What to work on
Retype, word for word, every line of the records below starting at the one that contains "Verdict before the run: it reads" and ending at the one that contains "RuntimeError: Attempt to"; include both of those lines and nothing more.

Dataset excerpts
- - -
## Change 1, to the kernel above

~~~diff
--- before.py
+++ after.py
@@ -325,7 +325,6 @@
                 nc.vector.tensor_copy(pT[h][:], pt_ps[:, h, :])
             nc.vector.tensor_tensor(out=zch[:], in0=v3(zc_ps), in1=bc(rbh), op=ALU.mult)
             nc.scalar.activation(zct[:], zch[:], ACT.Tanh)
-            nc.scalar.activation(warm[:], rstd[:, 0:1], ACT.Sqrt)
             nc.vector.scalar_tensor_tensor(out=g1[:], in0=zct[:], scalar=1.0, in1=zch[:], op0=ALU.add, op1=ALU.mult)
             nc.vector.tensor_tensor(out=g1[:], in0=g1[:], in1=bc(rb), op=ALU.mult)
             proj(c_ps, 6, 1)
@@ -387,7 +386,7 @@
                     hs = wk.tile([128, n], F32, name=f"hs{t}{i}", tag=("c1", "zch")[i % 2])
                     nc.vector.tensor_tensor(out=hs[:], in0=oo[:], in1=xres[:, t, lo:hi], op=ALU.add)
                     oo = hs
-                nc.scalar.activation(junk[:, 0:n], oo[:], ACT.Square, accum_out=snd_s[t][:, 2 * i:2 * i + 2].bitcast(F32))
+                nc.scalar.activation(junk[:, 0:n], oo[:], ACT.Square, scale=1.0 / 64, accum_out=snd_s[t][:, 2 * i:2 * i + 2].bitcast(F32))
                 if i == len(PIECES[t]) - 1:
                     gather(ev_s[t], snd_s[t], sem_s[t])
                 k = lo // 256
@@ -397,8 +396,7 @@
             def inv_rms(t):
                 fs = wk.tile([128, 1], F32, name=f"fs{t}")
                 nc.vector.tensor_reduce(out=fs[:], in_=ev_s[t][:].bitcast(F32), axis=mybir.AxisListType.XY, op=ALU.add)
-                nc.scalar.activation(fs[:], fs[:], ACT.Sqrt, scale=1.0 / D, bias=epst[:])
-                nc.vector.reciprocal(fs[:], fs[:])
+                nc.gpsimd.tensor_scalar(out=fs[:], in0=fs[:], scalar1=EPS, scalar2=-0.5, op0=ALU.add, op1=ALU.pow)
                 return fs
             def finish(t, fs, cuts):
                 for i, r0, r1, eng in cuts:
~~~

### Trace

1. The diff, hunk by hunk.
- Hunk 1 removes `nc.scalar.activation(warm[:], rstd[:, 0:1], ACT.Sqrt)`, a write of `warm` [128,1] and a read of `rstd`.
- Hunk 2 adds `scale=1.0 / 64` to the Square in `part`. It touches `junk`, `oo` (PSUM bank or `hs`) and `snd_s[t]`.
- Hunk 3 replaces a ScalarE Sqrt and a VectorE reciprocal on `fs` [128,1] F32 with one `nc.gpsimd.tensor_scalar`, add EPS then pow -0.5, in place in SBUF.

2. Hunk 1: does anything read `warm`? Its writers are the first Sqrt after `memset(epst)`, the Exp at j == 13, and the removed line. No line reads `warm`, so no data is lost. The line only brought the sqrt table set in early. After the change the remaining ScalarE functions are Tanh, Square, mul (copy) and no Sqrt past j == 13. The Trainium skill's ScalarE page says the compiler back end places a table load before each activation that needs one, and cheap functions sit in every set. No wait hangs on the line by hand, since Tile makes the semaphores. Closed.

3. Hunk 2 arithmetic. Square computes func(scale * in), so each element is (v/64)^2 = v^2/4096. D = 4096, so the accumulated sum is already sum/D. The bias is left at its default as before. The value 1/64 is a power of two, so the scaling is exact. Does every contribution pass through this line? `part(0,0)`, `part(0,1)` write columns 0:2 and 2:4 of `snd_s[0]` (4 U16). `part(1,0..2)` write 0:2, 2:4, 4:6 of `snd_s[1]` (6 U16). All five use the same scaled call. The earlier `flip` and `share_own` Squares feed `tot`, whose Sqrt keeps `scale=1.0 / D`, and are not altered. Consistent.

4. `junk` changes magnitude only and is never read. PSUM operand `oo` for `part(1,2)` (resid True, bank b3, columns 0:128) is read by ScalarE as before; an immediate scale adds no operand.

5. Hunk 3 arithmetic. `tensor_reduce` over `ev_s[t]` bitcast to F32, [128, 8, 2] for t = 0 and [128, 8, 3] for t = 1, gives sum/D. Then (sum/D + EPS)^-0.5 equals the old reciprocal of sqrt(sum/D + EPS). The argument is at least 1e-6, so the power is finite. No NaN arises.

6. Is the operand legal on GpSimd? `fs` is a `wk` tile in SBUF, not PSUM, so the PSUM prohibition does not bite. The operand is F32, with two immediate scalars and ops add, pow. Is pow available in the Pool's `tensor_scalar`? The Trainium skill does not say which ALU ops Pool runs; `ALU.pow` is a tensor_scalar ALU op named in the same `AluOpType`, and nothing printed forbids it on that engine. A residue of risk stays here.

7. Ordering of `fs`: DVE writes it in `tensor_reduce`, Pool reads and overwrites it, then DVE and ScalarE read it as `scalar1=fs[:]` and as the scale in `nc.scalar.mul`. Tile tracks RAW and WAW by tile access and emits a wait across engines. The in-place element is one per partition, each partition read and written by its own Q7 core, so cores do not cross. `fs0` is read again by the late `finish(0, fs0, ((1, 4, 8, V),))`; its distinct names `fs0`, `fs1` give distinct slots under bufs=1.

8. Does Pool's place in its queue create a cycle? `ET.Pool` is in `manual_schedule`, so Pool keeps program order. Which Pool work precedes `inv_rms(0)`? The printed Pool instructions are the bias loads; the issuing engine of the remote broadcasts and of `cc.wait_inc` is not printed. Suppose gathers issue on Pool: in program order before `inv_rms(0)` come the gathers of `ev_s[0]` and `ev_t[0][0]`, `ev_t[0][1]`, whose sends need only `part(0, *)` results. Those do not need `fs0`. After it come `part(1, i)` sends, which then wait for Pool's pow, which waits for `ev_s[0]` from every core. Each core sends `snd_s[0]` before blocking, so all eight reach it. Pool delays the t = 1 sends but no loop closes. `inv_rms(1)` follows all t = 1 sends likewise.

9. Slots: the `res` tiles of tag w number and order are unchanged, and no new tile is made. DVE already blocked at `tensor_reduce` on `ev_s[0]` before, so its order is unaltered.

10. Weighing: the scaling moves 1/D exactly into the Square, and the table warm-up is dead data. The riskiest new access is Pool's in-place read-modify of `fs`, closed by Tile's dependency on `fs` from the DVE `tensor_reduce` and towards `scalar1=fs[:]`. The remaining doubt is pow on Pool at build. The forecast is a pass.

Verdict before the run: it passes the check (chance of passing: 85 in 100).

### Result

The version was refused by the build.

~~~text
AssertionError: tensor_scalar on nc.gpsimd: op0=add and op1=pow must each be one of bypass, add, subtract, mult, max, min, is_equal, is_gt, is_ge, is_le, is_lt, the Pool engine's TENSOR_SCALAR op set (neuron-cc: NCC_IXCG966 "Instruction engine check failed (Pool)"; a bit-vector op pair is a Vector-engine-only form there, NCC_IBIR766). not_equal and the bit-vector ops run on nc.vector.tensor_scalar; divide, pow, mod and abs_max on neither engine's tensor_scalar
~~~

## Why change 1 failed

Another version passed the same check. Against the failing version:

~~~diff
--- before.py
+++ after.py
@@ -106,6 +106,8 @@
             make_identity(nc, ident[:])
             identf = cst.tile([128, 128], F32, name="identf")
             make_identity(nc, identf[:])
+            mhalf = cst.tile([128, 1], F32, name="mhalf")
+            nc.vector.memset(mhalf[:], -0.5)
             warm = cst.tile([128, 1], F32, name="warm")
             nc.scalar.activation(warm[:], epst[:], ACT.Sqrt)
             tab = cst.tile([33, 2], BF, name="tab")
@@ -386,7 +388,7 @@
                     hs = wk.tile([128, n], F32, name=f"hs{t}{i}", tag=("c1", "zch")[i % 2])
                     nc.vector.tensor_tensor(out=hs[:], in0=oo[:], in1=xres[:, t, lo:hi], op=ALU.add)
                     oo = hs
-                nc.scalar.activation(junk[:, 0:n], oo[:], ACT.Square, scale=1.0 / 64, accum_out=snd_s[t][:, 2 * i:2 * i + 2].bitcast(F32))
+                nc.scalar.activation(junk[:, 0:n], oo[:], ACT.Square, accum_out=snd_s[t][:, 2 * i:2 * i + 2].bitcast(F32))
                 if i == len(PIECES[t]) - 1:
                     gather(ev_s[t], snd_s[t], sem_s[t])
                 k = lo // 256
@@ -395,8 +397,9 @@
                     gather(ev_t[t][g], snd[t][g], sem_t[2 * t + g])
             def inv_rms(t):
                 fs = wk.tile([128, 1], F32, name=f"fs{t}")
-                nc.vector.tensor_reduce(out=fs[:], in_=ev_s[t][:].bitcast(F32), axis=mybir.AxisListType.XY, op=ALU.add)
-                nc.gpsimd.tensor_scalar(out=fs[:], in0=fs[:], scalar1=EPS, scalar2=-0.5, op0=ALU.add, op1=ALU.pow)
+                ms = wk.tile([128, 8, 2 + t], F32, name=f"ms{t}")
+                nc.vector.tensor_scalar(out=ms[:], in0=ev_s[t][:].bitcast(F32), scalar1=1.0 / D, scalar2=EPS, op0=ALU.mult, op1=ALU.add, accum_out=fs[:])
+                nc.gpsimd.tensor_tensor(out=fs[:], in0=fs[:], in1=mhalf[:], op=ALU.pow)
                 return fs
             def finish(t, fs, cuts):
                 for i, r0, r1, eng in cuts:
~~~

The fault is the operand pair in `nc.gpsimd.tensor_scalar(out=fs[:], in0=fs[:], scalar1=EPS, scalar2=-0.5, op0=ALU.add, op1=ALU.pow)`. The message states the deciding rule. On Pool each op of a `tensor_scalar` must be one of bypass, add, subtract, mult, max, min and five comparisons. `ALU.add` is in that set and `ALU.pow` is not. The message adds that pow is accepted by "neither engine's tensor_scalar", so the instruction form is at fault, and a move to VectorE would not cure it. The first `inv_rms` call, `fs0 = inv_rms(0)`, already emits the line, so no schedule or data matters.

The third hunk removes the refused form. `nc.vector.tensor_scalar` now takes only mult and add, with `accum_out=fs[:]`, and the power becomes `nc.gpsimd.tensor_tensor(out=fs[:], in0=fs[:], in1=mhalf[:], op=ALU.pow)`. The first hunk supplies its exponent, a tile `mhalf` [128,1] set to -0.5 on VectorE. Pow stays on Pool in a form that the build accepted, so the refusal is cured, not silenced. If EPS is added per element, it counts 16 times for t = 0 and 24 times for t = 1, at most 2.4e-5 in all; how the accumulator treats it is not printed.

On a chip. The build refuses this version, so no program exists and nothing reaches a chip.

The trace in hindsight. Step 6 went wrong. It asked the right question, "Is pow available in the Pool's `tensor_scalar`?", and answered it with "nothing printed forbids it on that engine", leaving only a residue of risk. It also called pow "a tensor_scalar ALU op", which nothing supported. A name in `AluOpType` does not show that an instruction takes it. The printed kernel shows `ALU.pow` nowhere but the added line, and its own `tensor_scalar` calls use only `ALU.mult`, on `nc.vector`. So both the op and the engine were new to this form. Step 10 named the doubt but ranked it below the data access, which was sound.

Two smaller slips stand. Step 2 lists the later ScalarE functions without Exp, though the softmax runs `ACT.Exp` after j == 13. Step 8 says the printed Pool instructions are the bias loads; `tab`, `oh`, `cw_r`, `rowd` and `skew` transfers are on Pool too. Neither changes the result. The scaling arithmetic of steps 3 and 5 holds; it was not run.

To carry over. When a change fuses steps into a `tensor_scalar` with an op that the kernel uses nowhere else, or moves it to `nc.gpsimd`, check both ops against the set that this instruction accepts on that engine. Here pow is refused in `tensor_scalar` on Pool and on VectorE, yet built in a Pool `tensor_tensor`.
- - -
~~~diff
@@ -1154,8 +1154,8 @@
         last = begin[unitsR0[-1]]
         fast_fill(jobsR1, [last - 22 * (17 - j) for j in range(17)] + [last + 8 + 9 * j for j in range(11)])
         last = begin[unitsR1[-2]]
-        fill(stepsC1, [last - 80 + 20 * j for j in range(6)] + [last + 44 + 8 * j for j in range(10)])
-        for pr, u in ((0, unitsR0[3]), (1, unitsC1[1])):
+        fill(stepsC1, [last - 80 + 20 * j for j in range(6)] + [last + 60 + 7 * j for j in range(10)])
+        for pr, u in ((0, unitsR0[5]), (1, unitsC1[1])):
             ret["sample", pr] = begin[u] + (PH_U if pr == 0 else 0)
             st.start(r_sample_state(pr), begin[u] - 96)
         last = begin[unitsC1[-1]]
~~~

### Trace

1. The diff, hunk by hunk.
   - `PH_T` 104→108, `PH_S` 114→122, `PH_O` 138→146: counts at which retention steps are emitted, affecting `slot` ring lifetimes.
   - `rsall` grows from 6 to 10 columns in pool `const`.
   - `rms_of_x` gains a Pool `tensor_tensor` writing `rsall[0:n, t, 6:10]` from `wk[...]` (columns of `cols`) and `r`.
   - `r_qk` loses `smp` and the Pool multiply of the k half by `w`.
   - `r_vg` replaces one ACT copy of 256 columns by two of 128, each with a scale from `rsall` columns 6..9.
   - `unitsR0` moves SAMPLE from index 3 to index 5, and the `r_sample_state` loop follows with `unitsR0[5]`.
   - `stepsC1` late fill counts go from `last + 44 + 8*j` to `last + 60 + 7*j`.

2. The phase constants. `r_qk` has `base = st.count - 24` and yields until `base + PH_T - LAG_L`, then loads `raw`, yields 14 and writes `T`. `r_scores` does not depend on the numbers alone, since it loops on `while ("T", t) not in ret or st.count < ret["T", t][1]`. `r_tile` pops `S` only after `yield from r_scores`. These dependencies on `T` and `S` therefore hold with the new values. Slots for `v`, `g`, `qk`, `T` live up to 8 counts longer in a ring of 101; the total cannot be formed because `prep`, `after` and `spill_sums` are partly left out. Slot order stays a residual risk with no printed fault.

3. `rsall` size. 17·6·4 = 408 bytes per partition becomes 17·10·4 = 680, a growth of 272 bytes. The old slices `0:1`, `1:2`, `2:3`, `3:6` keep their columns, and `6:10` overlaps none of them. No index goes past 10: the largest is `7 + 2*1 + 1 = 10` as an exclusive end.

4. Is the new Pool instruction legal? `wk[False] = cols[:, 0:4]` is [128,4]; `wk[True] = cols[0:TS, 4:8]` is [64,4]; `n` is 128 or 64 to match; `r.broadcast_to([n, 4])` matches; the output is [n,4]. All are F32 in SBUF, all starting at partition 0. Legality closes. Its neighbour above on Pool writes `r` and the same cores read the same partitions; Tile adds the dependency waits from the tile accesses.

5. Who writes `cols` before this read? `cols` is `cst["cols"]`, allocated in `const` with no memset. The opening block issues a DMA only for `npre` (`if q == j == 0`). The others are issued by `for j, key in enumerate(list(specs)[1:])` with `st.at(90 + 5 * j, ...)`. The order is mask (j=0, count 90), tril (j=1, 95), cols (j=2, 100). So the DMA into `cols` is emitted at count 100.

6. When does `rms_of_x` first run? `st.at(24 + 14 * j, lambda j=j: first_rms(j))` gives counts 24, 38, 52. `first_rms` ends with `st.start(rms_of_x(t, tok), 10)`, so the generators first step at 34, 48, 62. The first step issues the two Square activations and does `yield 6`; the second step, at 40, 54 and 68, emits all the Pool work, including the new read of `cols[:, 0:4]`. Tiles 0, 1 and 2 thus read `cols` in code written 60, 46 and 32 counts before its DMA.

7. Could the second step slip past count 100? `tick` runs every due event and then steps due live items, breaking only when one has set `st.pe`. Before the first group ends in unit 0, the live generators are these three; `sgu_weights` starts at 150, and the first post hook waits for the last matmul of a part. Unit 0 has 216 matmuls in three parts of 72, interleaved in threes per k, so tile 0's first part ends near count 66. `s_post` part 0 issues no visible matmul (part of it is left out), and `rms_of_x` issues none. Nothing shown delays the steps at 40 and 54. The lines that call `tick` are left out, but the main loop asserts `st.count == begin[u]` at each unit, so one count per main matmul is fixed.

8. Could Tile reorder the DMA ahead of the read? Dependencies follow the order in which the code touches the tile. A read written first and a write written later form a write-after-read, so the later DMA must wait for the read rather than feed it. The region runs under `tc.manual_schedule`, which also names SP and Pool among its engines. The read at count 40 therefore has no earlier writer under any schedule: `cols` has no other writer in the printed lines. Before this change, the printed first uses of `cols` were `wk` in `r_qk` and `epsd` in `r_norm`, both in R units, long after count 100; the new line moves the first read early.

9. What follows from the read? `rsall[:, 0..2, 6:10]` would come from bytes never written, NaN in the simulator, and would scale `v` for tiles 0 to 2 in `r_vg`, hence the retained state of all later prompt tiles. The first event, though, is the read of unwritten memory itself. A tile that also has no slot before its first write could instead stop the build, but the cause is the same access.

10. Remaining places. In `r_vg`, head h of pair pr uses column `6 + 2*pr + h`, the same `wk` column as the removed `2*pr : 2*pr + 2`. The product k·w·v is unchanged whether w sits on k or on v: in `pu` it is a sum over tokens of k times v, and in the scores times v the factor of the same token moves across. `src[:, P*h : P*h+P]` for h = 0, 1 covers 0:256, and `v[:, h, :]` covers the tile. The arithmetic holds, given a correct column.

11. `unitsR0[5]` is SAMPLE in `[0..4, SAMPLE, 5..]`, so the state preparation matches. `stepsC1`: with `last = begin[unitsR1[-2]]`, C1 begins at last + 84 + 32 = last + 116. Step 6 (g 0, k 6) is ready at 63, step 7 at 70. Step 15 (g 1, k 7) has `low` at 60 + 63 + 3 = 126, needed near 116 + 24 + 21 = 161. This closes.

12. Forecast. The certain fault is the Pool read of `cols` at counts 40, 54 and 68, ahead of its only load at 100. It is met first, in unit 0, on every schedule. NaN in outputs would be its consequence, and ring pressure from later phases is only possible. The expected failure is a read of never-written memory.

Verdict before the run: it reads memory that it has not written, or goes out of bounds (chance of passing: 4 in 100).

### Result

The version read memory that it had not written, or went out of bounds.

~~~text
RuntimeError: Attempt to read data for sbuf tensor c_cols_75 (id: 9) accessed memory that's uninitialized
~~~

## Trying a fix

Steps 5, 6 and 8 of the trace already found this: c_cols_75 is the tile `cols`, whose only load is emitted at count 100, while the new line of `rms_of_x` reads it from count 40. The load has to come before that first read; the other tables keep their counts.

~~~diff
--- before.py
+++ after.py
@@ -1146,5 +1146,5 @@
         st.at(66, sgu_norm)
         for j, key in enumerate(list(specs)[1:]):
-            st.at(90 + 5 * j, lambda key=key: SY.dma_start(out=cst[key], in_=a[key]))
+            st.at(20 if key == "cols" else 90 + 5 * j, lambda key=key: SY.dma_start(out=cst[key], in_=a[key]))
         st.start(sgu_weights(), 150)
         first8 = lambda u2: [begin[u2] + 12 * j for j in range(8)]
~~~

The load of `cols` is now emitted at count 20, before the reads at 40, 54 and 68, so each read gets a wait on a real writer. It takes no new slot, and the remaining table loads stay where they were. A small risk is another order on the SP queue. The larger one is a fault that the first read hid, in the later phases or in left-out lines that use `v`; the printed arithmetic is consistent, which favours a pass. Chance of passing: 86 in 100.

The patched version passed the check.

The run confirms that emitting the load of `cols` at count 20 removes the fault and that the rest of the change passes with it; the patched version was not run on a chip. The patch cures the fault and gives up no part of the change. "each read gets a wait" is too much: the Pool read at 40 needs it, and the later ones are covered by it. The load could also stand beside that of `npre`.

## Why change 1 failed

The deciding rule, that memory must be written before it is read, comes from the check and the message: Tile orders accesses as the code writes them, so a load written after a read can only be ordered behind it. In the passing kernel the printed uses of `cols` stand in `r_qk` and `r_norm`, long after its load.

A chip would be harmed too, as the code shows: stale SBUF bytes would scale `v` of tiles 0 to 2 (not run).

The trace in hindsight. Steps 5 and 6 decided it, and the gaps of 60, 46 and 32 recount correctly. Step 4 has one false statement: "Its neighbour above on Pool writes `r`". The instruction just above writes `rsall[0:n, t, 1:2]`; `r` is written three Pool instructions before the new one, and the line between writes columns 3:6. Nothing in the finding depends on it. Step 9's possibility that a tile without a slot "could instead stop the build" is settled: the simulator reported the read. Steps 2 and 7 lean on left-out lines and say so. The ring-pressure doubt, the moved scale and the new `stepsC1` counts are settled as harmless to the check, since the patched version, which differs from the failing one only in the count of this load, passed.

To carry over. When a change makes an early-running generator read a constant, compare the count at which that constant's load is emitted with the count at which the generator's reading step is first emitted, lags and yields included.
- - -
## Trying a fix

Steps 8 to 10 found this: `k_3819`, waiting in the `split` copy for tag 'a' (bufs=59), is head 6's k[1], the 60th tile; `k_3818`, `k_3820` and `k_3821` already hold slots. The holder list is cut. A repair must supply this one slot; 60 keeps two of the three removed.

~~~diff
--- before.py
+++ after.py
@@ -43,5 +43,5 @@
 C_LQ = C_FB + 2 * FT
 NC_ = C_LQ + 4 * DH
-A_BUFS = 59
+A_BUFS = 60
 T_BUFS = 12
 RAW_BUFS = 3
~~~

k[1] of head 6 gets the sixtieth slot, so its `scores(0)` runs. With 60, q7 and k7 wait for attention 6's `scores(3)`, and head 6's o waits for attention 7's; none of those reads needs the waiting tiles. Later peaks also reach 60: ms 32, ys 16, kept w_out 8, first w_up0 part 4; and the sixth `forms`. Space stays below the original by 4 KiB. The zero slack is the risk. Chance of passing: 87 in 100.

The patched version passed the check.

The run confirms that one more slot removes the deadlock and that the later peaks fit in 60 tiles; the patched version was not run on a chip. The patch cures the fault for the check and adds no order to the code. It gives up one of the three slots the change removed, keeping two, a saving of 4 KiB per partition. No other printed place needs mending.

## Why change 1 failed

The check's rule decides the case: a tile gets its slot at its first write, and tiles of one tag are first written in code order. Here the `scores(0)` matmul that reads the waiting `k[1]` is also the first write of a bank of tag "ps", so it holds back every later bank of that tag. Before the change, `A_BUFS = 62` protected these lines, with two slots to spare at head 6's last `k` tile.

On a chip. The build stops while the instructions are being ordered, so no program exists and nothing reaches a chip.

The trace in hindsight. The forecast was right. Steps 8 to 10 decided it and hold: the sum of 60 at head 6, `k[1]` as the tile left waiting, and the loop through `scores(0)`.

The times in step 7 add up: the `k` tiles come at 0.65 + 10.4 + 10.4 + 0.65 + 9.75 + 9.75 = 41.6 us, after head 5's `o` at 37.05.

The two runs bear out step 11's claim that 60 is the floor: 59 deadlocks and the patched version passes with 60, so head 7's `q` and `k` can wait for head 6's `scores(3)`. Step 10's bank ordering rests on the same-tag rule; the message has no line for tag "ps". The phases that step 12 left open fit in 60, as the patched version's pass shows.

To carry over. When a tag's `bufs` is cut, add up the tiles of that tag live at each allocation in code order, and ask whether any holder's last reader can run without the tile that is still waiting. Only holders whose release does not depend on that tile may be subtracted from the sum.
- - -
Written solution
Verdict before the run: it reads memory that it has not written, or goes out of bounds (chance of passing: 4 in 100).

### Result

The version read memory that it had not written, or went out of bounds.

~~~text
RuntimeError: Attempt to read data for sbuf tensor c_cols_75 (id: 9) accessed memory that's uninitialized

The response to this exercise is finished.